(Data records Opens)

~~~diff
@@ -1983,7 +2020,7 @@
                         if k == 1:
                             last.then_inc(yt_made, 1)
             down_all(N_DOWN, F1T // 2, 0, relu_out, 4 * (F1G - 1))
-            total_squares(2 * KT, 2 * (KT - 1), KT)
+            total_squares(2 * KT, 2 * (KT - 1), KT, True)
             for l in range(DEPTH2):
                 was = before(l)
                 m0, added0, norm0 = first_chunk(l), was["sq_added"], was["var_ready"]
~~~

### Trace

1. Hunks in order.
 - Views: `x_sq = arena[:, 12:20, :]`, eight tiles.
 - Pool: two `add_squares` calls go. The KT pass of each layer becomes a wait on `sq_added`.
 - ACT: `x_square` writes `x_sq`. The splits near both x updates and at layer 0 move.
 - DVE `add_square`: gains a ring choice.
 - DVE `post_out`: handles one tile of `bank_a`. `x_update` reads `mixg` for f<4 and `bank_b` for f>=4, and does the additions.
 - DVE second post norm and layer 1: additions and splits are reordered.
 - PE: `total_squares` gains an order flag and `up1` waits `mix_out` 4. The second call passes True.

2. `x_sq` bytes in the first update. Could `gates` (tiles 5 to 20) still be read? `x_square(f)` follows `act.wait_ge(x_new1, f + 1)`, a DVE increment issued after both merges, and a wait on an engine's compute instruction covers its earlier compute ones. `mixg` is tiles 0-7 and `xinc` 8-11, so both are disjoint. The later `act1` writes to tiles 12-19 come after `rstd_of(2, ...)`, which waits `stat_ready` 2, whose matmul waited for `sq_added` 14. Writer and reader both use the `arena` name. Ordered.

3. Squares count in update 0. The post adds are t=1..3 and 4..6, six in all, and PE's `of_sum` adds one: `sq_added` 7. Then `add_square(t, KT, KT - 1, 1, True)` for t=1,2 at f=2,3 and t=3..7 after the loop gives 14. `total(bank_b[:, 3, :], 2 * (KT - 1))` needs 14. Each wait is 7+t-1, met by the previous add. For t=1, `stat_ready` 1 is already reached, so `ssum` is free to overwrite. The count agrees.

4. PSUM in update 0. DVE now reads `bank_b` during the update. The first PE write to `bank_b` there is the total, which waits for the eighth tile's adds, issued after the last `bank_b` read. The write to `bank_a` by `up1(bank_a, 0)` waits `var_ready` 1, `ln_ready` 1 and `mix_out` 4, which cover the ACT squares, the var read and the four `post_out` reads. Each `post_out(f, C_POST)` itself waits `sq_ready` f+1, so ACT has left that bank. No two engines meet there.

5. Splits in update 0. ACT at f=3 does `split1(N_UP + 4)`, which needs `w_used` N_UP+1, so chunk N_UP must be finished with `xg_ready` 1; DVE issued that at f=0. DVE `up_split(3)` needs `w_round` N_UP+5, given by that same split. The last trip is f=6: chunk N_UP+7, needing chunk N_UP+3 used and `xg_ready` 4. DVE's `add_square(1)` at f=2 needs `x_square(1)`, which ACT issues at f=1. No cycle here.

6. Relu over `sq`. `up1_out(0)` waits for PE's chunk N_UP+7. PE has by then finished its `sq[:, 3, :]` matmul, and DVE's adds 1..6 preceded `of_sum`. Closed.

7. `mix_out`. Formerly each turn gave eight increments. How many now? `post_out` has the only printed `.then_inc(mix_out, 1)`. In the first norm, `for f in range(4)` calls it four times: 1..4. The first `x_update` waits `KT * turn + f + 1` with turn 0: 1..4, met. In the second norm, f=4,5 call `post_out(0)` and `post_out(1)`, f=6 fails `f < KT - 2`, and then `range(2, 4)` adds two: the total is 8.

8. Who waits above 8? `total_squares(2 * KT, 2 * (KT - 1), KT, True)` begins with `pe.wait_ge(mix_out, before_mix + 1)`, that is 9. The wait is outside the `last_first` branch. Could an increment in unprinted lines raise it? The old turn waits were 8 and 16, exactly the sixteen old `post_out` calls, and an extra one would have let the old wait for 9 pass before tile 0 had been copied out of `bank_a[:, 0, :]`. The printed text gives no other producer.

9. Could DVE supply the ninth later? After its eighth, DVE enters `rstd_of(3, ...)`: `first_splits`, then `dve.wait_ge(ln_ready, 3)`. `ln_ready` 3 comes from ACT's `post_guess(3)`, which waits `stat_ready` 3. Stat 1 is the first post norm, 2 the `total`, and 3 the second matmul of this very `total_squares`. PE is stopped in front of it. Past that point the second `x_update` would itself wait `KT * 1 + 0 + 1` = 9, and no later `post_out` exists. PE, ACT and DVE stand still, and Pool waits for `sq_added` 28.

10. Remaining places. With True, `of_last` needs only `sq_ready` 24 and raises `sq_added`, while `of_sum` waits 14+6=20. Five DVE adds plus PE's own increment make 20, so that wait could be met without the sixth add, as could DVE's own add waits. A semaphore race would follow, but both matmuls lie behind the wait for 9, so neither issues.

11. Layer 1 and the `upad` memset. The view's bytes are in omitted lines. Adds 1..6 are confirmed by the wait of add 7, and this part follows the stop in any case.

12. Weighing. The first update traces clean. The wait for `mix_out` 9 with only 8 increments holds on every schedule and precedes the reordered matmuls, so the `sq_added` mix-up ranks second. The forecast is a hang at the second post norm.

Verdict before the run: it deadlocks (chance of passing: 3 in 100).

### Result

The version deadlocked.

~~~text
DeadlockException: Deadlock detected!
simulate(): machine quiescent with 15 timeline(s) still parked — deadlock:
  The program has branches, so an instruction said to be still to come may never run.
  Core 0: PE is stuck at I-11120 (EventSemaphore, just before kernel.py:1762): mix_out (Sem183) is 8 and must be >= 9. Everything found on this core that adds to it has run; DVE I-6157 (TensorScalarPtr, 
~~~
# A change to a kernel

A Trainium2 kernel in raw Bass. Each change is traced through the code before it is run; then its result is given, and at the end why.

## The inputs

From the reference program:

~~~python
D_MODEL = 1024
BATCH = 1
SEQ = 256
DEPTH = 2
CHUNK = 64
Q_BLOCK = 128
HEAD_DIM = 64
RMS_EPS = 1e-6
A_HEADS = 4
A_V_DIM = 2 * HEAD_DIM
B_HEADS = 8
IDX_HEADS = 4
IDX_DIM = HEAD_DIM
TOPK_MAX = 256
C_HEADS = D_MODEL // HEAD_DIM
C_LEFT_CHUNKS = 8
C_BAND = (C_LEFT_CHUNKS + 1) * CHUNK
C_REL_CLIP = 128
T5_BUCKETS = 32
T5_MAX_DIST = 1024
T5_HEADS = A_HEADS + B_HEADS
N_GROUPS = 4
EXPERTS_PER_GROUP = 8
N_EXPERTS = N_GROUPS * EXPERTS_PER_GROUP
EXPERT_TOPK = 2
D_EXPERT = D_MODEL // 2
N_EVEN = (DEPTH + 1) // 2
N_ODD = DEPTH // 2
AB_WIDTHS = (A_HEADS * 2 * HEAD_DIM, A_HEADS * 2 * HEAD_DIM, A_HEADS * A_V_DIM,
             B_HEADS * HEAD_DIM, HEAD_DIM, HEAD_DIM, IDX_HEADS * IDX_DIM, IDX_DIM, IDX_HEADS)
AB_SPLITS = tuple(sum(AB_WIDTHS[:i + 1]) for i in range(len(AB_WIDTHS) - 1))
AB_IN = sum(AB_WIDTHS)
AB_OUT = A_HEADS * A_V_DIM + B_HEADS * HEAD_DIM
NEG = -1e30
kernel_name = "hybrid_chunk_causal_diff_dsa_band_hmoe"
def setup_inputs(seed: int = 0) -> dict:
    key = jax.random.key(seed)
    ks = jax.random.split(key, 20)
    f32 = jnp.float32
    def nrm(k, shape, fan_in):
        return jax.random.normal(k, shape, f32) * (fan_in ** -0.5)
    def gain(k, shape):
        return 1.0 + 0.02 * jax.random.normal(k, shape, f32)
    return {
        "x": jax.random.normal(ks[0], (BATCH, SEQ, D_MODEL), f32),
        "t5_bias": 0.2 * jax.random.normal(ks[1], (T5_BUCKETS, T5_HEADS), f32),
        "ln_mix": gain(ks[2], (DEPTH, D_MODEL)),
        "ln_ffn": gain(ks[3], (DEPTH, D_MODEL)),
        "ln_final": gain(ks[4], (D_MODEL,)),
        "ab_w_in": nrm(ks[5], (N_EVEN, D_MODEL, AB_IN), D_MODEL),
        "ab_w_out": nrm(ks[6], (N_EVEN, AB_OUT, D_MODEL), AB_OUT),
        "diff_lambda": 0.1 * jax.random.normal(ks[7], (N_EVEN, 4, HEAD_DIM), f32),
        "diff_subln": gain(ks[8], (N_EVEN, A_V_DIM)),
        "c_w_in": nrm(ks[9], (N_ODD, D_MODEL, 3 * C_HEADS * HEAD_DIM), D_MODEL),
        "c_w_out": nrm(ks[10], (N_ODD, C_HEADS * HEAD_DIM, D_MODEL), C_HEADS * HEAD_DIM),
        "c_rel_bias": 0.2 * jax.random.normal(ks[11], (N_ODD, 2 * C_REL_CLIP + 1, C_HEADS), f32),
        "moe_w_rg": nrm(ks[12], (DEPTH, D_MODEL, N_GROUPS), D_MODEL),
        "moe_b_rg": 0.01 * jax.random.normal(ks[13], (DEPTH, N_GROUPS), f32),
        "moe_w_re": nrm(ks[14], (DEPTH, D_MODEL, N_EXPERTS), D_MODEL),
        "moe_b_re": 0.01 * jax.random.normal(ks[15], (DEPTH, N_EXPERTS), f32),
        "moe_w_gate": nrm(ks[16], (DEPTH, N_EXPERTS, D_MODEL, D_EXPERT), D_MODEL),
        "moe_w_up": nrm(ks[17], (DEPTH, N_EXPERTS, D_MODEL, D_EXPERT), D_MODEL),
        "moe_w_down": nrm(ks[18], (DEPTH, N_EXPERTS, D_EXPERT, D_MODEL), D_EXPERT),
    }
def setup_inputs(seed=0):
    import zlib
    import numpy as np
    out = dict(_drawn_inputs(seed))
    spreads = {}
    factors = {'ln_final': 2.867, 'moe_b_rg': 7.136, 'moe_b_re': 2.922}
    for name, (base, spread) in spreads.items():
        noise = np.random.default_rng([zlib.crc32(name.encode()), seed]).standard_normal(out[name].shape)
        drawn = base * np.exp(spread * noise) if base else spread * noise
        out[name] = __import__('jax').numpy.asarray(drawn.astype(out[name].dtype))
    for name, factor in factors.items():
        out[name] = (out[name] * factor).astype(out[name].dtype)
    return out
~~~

(Data records Closes)

Directions for this task: Gather each line of the records holding the string "needs".

Output:
3. Squares count in update 0. The post adds are t=1..3 and 4..6, six in all, and PE's `of_sum` adds one: `sq_added` 7. Then `add_square(t, KT, KT - 1, 1, True)` for t=1,2 at f=2,3 and t=3..7 after the loop gives 14. `total(bank_b[:, 3, :], 2 * (KT - 1))` needs 14. Each wait is 7+t-1, met by the previous add. For t=1, `stat_ready` 1 is already reached, so `ssum` is free to overwrite. The count agrees.
5. Splits in update 0. ACT at f=3 does `split1(N_UP + 4)`, which needs `w_used` N_UP+1, so chunk N_UP must be finished with `xg_ready` 1; DVE issued that at f=0. DVE `up_split(3)` needs `w_round` N_UP+5, given by that same split. The last trip is f=6: chunk N_UP+7, needing chunk N_UP+3 used and `xg_ready` 4. DVE's `add_square(1)` at f=2 needs `x_square(1)`, which ACT issues at f=1. No cycle here.
10. Remaining places. With True, `of_last` needs only `sq_ready` 24 and raises `sq_added`, while `of_sum` waits 14+6=20. Five DVE adds plus PE's own increment make 20, so that wait could be met without the sixth add, as could DVE's own add waits. A semaphore race would follow, but both matmuls lie behind the wait for 9, so neither issues.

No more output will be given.